- Opening Delimiter -

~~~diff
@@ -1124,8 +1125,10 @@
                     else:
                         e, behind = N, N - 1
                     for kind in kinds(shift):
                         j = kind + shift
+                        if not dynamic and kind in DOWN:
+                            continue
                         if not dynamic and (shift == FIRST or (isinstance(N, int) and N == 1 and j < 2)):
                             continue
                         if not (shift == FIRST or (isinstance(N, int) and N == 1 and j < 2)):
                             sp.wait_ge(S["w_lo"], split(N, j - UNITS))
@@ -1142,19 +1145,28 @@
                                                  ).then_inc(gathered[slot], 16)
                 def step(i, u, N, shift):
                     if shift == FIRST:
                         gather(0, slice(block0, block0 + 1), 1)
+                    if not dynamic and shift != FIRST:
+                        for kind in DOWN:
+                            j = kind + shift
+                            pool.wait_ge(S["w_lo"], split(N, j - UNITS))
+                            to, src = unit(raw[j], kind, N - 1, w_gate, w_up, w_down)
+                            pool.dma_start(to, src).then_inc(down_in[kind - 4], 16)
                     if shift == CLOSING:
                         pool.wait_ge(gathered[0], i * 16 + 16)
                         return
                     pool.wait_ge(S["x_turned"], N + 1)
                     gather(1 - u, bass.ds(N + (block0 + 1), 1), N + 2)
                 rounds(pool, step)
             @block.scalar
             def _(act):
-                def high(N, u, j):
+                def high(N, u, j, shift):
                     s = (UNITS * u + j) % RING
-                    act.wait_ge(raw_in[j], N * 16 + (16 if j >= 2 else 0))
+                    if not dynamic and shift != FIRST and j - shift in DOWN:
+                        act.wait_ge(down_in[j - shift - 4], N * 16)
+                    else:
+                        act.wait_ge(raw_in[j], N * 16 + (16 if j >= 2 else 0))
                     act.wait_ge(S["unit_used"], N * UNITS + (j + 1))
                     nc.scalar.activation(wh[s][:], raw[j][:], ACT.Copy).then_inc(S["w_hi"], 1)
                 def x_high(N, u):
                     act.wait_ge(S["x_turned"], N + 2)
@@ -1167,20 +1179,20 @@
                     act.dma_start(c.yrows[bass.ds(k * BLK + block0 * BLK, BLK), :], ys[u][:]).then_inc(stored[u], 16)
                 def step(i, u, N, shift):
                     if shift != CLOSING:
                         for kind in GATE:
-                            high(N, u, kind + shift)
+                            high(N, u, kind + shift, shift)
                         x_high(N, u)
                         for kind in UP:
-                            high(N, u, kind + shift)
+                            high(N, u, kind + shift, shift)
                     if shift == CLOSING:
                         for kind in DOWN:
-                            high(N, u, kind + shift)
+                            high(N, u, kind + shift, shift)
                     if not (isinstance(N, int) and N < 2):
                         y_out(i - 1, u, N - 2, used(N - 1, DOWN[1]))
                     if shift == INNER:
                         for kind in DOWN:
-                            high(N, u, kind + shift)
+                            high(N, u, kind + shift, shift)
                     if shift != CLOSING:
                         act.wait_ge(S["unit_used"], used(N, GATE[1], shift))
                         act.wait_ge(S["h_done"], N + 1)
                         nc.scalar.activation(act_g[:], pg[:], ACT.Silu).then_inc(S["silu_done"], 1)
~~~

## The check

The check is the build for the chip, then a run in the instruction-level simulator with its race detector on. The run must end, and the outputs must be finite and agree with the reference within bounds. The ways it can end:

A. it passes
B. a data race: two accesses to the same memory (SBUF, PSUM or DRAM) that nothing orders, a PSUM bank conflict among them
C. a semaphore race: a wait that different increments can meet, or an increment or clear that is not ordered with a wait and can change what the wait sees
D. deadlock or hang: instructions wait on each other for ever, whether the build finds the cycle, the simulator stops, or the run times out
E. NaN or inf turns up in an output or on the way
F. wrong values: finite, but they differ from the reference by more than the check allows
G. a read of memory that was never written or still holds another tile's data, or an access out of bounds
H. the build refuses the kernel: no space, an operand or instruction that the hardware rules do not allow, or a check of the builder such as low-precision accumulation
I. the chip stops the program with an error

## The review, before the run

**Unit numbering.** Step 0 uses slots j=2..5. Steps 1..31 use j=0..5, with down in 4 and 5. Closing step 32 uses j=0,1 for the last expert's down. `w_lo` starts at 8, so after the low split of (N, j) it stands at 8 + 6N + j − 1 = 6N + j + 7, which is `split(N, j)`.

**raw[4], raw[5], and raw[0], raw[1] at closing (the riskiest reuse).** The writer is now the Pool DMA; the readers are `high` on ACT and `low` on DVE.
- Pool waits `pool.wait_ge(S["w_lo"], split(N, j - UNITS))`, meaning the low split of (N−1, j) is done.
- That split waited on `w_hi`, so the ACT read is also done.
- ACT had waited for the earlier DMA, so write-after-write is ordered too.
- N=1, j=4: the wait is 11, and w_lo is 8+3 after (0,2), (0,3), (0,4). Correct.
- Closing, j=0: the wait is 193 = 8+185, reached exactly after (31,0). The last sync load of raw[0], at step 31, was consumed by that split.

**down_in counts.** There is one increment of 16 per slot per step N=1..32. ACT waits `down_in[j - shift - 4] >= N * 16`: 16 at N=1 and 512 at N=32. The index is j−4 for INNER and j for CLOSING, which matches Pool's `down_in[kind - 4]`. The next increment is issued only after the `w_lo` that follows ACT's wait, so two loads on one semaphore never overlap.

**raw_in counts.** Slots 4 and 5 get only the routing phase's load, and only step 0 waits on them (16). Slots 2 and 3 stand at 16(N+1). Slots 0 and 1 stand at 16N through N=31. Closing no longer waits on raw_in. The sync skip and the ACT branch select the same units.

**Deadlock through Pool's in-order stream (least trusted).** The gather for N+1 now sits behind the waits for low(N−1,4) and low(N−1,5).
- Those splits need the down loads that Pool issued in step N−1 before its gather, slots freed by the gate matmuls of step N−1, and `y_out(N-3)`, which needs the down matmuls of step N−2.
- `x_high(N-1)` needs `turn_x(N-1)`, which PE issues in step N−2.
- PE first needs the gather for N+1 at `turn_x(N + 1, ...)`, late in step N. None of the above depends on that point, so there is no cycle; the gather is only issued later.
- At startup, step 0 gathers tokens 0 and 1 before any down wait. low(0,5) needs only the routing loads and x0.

- Closing Delimiter -

**Task item:**
The answer should be only a number: the count of lines in the listing above that contain the word "data".

**Result:**
2